TO DO: Wherever the string "tiles" shows up in the material below, copy that line.

========

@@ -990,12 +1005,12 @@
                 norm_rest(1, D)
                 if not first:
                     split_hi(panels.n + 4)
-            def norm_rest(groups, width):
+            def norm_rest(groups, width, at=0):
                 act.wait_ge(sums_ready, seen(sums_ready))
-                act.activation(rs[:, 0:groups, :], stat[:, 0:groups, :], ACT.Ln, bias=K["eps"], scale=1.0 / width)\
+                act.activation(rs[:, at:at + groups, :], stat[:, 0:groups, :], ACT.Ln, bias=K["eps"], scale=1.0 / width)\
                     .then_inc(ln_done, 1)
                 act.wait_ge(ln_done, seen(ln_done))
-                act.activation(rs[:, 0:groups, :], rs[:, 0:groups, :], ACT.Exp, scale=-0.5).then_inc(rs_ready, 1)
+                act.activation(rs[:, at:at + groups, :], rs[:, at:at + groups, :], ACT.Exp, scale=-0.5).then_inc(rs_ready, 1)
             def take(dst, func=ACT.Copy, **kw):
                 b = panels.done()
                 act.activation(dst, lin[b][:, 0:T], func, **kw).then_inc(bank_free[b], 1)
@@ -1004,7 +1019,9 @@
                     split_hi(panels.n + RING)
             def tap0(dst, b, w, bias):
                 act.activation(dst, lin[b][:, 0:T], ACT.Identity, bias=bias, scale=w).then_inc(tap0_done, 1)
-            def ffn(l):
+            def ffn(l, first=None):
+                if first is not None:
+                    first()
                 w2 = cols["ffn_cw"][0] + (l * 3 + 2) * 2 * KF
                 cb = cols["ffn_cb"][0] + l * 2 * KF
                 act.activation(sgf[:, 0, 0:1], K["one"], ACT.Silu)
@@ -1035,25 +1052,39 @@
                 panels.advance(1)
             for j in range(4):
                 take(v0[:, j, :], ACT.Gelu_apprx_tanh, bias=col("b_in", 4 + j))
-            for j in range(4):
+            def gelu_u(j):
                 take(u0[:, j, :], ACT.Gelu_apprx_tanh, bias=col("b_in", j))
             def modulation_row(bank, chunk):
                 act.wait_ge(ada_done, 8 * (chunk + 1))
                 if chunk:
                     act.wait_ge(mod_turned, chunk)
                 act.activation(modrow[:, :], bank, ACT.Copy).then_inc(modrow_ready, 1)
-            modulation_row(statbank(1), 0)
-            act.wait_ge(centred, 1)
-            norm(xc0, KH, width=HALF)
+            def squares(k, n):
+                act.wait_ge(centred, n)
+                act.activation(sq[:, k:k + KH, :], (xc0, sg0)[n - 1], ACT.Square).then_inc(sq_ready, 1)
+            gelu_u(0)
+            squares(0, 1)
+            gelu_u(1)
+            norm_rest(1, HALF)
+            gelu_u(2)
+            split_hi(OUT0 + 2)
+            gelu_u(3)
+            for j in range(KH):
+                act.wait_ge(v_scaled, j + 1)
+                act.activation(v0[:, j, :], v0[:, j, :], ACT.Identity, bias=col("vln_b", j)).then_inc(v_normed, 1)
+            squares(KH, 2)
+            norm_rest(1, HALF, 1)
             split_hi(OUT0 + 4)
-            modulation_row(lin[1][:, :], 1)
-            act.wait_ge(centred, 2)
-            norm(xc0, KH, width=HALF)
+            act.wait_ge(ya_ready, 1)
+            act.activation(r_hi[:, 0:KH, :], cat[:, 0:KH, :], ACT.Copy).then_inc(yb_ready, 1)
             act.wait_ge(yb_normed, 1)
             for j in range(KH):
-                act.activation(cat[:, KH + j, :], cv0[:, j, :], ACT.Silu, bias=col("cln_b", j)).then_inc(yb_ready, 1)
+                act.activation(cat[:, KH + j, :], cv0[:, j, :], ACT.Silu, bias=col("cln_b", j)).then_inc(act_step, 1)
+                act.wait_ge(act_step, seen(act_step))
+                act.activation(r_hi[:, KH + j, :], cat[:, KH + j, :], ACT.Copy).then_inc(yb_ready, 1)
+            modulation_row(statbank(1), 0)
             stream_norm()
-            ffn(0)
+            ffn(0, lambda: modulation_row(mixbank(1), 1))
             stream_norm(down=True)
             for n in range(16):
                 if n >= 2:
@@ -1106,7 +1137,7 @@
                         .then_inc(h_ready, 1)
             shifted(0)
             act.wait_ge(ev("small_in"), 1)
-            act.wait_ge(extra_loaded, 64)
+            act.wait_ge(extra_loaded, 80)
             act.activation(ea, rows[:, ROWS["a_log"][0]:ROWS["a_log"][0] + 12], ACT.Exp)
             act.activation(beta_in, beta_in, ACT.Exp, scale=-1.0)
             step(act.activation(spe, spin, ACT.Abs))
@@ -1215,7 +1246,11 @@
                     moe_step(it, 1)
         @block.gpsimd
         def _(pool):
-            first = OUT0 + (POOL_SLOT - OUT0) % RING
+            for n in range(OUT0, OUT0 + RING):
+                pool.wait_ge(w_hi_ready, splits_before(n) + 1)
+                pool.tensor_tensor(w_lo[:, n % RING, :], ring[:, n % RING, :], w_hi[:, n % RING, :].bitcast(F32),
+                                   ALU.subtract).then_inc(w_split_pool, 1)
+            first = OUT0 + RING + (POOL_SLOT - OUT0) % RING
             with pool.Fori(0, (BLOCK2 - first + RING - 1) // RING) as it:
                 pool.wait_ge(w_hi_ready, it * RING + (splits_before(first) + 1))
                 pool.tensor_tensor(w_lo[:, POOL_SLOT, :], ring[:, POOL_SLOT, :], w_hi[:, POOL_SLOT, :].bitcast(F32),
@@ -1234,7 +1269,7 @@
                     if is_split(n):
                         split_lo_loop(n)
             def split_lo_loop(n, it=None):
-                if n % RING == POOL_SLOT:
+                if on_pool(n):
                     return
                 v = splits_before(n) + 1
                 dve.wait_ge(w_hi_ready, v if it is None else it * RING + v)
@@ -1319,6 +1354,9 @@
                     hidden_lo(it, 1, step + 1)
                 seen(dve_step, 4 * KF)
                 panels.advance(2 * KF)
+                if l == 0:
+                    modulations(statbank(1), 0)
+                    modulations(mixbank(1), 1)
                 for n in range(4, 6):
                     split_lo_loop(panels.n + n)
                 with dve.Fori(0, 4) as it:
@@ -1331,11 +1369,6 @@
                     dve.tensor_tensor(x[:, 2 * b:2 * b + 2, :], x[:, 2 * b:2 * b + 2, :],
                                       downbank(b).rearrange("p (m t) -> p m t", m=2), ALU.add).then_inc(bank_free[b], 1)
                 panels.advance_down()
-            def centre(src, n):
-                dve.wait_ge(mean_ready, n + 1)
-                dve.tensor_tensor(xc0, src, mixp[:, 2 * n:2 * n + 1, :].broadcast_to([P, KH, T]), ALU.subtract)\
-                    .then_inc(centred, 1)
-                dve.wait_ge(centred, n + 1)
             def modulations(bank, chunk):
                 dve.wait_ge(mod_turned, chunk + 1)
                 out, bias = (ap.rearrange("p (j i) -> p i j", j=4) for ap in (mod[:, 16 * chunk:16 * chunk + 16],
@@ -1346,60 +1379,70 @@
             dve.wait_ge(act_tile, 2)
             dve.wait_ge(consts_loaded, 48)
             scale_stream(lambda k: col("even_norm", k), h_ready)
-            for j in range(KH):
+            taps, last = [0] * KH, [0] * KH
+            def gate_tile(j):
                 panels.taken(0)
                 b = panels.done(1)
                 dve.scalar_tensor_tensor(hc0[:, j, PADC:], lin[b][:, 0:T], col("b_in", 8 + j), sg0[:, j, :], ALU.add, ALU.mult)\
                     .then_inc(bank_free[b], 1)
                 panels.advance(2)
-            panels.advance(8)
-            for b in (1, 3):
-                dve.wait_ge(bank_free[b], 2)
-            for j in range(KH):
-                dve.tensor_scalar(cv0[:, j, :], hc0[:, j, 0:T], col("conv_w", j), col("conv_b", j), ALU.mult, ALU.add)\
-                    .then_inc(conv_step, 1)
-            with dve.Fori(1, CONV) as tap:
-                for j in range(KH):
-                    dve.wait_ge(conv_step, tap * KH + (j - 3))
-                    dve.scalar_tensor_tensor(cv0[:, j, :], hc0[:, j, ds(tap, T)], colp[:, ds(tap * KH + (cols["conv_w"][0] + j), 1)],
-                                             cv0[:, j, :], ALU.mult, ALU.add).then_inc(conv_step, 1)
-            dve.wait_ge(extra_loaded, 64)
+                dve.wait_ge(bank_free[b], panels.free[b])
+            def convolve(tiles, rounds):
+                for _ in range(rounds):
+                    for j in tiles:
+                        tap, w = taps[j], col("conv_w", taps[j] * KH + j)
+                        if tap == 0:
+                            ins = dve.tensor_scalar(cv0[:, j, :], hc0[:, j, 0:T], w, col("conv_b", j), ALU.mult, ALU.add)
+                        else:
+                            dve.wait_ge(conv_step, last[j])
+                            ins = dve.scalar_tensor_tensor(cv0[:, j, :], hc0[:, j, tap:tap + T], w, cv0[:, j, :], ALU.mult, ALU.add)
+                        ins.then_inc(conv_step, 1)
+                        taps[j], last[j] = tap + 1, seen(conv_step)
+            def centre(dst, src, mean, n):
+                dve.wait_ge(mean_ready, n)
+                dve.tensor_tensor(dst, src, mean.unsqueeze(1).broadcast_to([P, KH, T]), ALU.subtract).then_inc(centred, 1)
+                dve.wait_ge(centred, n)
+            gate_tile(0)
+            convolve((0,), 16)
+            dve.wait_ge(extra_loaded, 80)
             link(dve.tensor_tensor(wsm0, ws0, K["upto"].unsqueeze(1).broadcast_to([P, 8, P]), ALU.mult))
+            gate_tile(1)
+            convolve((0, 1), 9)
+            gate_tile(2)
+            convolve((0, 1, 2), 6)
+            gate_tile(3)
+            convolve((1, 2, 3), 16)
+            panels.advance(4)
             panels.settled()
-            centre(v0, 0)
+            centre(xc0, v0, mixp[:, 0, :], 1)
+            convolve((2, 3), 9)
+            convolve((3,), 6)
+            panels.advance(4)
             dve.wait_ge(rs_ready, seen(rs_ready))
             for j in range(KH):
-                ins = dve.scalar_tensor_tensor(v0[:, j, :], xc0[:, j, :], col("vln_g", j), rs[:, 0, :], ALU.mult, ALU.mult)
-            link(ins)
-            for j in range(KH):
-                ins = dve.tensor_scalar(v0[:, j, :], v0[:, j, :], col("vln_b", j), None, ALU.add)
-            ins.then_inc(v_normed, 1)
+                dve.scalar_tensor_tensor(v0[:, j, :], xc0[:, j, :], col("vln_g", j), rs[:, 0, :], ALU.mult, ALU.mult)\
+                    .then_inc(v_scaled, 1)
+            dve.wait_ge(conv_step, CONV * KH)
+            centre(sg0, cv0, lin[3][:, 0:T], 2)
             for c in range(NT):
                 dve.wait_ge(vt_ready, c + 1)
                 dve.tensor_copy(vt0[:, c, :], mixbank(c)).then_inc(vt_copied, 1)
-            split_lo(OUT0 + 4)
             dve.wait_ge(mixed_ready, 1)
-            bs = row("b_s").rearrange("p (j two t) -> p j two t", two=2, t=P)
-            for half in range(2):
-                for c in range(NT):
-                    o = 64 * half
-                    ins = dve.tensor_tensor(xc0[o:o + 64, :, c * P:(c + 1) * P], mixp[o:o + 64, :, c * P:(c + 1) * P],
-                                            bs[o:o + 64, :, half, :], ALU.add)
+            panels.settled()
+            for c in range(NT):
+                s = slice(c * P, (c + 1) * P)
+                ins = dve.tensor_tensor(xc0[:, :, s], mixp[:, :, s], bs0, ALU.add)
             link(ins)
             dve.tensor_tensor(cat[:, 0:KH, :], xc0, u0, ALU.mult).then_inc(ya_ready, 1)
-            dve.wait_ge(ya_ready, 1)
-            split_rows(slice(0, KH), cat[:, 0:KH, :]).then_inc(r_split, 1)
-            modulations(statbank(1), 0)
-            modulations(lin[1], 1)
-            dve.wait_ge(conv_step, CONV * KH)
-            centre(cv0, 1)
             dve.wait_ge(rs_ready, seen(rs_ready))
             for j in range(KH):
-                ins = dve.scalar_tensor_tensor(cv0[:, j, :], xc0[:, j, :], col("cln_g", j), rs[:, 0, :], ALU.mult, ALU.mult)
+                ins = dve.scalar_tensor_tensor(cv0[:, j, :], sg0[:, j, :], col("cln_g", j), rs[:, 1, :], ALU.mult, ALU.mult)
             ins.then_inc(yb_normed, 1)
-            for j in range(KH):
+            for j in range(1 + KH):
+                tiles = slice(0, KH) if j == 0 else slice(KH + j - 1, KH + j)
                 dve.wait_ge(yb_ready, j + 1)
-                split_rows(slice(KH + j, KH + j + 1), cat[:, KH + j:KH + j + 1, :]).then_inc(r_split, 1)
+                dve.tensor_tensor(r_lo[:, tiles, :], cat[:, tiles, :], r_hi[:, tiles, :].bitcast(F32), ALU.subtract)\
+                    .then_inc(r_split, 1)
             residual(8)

========

EXERCISE RESPONSE:
+            def convolve(tiles, rounds):
+                    for j in tiles:
+                tiles = slice(0, KH) if j == 0 else slice(KH + j - 1, KH + j)
+                dve.tensor_tensor(r_lo[:, tiles, :], cat[:, tiles, :], r_hi[:, tiles, :].bitcast(F32), ALU.subtract)\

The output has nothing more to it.